## Directions for this task
For the entries that follow, say how many lines hold the string "zlib", with nothing else in the reply.

## Input records
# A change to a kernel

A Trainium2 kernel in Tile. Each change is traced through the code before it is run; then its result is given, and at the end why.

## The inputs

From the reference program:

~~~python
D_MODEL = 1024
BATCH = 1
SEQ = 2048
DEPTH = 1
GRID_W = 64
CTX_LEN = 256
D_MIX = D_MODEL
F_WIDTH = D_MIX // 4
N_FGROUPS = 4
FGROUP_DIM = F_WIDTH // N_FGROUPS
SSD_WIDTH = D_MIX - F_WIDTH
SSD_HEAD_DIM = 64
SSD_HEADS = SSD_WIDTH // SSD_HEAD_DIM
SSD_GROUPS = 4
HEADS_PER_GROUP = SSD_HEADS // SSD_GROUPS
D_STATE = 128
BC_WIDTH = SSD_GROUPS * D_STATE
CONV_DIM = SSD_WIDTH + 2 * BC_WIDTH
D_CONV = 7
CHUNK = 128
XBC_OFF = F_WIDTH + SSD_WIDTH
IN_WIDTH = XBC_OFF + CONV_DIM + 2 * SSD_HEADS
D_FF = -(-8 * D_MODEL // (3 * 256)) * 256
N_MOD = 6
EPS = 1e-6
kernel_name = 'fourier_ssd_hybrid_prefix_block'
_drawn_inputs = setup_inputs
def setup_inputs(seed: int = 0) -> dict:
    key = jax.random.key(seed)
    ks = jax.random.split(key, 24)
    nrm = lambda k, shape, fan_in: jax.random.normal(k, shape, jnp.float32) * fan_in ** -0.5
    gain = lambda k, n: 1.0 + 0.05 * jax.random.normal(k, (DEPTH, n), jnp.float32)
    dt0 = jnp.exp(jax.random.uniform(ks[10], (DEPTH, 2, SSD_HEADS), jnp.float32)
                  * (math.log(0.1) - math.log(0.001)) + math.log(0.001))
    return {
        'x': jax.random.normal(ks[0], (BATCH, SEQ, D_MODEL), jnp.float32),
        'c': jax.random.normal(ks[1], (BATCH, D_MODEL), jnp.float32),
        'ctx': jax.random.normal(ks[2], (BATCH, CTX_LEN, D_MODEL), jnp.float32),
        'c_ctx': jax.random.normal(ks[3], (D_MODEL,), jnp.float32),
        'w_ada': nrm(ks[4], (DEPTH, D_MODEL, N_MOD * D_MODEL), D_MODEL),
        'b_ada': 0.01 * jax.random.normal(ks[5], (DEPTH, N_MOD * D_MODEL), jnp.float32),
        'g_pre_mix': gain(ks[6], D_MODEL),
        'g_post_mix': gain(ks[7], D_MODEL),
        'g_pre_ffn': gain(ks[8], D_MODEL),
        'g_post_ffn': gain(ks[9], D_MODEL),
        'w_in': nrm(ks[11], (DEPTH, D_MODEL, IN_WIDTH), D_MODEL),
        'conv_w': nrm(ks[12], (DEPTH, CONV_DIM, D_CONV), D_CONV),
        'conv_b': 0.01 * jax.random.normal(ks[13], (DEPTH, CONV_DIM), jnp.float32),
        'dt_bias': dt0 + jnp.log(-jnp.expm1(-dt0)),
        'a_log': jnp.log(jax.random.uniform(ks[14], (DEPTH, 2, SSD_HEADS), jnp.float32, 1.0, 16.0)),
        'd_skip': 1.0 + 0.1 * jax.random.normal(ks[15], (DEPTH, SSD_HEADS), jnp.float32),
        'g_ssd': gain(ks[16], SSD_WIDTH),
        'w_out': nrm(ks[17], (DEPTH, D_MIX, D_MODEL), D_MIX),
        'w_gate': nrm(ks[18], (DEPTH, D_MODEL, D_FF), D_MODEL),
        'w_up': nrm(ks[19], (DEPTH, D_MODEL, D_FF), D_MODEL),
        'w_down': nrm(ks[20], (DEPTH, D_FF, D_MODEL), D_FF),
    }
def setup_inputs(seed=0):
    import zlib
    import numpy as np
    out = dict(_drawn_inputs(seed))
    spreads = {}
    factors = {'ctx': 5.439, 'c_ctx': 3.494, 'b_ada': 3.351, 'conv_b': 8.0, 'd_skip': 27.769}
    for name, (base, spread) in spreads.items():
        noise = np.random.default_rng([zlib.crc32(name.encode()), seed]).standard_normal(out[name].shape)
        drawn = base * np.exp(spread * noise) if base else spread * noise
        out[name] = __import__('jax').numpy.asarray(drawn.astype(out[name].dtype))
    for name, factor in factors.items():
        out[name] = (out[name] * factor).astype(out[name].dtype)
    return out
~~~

==

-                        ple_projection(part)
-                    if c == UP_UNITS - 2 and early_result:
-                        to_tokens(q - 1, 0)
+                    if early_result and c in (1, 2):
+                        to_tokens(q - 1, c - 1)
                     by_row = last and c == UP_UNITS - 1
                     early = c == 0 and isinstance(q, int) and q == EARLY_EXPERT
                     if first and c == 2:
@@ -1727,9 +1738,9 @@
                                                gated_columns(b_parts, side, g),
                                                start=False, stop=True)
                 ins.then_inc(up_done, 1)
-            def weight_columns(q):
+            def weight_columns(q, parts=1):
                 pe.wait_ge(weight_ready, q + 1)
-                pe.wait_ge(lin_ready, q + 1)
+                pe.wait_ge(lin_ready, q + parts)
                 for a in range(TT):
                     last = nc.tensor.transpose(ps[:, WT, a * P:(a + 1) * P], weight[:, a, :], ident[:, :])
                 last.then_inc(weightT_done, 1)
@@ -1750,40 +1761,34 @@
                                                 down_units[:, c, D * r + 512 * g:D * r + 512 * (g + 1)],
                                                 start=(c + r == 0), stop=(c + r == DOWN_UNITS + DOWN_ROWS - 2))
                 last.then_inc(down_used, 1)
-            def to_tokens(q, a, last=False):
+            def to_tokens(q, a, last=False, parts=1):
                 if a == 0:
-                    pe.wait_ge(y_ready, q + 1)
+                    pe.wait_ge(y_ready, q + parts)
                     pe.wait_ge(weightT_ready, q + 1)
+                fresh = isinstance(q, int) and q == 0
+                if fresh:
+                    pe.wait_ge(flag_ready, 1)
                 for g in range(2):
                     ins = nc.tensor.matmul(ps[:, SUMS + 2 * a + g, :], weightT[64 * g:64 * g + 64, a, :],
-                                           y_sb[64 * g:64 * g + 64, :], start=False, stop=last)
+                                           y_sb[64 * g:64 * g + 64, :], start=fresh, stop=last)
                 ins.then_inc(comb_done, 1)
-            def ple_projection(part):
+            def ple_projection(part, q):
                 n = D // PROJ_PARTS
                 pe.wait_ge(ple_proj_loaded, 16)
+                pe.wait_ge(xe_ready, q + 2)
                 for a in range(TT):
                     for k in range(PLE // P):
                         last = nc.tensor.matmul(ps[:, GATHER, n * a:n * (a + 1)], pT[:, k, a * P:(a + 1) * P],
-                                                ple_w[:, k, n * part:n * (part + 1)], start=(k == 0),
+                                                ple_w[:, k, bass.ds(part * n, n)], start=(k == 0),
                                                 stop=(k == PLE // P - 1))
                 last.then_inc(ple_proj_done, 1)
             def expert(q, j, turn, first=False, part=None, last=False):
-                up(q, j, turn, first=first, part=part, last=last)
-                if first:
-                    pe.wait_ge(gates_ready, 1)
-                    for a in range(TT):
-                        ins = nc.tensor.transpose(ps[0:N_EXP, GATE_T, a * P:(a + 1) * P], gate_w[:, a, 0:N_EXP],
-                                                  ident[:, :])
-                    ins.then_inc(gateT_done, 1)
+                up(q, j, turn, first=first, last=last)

* * *

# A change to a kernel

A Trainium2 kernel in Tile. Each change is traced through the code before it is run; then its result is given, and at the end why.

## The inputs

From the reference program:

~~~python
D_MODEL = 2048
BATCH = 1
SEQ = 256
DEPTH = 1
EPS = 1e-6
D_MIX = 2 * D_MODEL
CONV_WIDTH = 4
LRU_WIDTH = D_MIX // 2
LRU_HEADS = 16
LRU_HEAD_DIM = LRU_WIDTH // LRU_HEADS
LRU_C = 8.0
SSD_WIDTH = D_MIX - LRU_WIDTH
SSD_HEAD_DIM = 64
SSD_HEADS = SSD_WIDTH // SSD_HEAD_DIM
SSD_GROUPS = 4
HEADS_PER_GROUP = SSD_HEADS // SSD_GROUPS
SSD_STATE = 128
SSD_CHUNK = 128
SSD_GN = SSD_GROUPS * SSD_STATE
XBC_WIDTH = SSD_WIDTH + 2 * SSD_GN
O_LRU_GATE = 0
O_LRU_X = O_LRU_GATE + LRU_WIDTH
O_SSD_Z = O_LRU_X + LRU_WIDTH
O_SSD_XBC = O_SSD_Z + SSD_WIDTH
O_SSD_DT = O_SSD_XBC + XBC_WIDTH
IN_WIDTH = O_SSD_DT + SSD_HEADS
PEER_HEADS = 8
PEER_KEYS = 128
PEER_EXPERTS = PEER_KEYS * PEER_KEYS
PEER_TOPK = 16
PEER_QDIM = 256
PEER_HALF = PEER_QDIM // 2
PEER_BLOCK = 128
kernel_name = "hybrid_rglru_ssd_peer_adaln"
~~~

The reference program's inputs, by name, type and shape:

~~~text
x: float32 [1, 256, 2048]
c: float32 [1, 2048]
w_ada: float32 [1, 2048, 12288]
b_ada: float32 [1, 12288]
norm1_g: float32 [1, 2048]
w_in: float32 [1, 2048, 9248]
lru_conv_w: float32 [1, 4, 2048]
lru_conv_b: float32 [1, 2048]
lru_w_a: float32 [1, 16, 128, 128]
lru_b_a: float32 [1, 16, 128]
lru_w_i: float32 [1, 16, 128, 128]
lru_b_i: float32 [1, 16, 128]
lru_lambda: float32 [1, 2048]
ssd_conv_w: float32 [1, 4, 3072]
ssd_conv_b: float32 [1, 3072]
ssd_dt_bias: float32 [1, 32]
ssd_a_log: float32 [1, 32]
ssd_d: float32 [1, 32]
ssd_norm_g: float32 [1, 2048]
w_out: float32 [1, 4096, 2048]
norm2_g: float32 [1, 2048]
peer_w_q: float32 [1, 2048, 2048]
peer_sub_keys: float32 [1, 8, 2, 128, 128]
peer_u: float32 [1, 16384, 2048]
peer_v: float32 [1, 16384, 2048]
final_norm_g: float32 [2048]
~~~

## Answer area
2